** Exercise objective **
Return a copy of every line in the records that includes the word "more".

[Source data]
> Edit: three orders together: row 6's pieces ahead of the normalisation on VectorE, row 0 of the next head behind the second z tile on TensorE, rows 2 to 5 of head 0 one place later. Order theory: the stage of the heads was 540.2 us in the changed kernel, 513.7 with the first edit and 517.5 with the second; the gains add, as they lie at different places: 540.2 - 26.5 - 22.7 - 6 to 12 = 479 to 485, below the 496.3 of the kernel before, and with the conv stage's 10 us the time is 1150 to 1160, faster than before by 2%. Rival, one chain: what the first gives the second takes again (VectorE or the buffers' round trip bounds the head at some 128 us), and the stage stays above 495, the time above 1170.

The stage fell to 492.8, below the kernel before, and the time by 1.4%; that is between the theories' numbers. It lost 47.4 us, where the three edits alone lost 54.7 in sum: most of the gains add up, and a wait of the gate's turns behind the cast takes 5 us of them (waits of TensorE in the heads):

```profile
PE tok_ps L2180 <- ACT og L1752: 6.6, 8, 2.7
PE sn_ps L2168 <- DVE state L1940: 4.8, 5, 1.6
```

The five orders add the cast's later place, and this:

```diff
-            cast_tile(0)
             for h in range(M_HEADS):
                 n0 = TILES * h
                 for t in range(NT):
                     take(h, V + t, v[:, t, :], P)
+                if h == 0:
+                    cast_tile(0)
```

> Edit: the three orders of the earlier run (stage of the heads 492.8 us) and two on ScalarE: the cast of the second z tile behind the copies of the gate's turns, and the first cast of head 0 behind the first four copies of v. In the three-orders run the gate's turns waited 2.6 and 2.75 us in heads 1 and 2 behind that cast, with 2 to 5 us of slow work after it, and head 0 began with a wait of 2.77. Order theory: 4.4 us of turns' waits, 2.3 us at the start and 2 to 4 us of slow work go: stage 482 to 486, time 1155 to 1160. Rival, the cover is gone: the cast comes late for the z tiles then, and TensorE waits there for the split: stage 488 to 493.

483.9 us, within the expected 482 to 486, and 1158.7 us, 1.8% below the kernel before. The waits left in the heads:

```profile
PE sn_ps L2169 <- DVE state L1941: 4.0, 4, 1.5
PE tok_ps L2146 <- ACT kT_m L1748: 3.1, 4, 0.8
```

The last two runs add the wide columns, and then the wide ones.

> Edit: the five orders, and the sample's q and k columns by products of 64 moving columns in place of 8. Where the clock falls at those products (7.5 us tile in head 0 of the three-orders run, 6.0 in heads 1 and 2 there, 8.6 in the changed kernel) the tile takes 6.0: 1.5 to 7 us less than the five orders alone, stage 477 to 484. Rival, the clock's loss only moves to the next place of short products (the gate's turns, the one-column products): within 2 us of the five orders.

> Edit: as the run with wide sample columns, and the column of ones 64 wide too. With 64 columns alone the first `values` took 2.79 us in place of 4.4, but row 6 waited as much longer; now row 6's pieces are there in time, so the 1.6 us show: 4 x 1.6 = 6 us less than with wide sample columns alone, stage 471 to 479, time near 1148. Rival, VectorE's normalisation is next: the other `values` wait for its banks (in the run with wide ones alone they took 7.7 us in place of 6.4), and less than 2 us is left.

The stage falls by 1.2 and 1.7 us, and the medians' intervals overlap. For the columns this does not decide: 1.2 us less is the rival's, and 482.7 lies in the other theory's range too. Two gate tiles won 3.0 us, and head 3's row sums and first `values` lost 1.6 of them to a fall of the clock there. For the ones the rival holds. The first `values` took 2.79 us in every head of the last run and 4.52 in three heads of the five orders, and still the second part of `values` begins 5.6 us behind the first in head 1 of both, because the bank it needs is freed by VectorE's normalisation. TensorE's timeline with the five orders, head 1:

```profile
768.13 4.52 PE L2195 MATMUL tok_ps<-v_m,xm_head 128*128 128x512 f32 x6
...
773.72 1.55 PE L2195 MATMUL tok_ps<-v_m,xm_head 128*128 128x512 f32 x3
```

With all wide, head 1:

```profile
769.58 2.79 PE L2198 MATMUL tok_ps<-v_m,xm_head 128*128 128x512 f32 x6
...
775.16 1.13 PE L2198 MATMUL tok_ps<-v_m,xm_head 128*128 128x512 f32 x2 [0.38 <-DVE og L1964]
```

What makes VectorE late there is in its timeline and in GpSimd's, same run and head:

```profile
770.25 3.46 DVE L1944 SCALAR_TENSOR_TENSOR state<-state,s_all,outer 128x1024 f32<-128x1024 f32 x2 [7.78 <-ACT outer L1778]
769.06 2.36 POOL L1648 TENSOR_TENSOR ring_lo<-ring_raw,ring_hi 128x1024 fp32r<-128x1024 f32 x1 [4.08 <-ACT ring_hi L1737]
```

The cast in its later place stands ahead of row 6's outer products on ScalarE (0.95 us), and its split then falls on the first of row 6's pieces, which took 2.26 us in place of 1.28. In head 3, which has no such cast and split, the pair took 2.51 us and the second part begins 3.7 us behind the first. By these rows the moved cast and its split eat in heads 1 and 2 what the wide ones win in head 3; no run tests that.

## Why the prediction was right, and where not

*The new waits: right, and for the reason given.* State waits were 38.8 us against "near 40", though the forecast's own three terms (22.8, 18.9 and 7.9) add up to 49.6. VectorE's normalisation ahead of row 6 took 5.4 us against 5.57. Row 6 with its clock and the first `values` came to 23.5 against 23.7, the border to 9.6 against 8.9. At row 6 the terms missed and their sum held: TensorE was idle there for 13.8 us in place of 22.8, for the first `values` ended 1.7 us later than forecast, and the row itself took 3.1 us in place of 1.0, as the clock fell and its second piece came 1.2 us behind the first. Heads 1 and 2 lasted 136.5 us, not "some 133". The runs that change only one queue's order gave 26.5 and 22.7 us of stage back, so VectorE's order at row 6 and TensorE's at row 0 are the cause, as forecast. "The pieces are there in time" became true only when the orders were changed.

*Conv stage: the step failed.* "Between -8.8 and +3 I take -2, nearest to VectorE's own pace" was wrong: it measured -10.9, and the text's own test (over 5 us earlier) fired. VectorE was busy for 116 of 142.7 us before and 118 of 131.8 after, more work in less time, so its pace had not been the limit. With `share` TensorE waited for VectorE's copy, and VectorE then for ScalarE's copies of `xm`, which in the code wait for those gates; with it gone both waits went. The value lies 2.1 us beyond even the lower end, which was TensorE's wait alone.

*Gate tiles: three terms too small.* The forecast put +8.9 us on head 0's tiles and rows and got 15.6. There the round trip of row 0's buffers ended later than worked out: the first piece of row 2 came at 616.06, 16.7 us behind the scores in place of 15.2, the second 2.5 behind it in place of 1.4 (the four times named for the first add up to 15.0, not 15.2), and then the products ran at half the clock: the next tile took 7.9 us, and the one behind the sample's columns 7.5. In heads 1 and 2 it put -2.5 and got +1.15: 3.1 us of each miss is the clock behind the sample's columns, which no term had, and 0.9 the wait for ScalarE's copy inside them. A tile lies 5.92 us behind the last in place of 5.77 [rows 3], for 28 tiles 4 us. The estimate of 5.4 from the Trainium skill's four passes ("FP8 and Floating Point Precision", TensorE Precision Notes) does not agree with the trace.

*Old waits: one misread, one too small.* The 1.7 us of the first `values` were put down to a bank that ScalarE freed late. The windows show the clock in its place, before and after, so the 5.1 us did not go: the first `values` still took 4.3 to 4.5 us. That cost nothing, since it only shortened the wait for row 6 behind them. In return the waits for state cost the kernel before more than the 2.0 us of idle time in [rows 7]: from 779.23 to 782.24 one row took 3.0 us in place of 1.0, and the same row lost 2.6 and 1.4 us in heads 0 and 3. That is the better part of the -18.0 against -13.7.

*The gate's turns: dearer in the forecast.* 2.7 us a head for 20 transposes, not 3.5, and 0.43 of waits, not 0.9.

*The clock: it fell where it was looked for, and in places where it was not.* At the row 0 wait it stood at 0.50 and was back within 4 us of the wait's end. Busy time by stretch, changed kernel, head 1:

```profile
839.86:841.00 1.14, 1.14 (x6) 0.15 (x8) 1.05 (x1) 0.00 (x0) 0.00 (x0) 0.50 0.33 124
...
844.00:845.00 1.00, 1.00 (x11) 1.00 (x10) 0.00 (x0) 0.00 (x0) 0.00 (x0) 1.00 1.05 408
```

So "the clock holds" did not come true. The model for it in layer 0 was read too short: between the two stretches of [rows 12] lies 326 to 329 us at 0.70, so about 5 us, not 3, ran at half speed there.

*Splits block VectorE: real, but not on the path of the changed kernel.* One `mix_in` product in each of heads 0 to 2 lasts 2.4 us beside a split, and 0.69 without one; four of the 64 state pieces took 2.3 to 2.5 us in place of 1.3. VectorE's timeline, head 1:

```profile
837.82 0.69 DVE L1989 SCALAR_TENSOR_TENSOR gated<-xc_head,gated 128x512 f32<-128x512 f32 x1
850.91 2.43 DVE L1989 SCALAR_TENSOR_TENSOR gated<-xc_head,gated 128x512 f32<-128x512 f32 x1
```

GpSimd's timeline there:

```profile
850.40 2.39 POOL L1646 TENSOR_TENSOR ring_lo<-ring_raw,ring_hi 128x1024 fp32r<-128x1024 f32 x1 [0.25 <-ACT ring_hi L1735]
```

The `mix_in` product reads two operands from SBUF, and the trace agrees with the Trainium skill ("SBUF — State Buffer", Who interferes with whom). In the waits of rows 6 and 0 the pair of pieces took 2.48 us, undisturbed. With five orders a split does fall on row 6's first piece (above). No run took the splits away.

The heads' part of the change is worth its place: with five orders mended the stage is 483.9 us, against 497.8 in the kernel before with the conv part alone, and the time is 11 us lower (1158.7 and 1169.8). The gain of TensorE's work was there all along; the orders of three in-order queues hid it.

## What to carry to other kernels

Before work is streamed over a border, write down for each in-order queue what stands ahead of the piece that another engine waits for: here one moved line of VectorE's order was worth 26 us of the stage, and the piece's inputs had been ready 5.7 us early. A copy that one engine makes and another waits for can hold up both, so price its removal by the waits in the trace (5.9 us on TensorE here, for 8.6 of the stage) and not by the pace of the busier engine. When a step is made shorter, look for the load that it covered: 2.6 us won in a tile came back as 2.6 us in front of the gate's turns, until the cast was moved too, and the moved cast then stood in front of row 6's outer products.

** Solution to this task **
*Conv stage: the step failed.* "Between -8.8 and +3 I take -2, nearest to VectorE's own pace" was wrong: it measured -10.9, and the text's own test (over 5 us earlier) fired. VectorE was busy for 116 of 142.7 us before and 118 of 131.8 after, more work in less time, so its pace had not been the limit. With `share` TensorE waited for VectorE's copy, and VectorE then for ScalarE's copies of `xm`, which in the code wait for those gates; with it gone both waits went. The value lies 2.1 us beyond even the lower end, which was TensorE's wait alone.
*Old waits: one misread, one too small.* The 1.7 us of the first `values` were put down to a bank that ScalarE freed late. The windows show the clock in its place, before and after, so the 5.1 us did not go: the first `values` still took 4.3 to 4.5 us. That cost nothing, since it only shortened the wait for row 6 behind them. In return the waits for state cost the kernel before more than the 2.0 us of idle time in [rows 7]: from 779.23 to 782.24 one row took 3.0 us in place of 1.0, and the same row lost 2.6 and 1.4 us in heads 0 and 3. That is the better part of the -18.0 against -13.7.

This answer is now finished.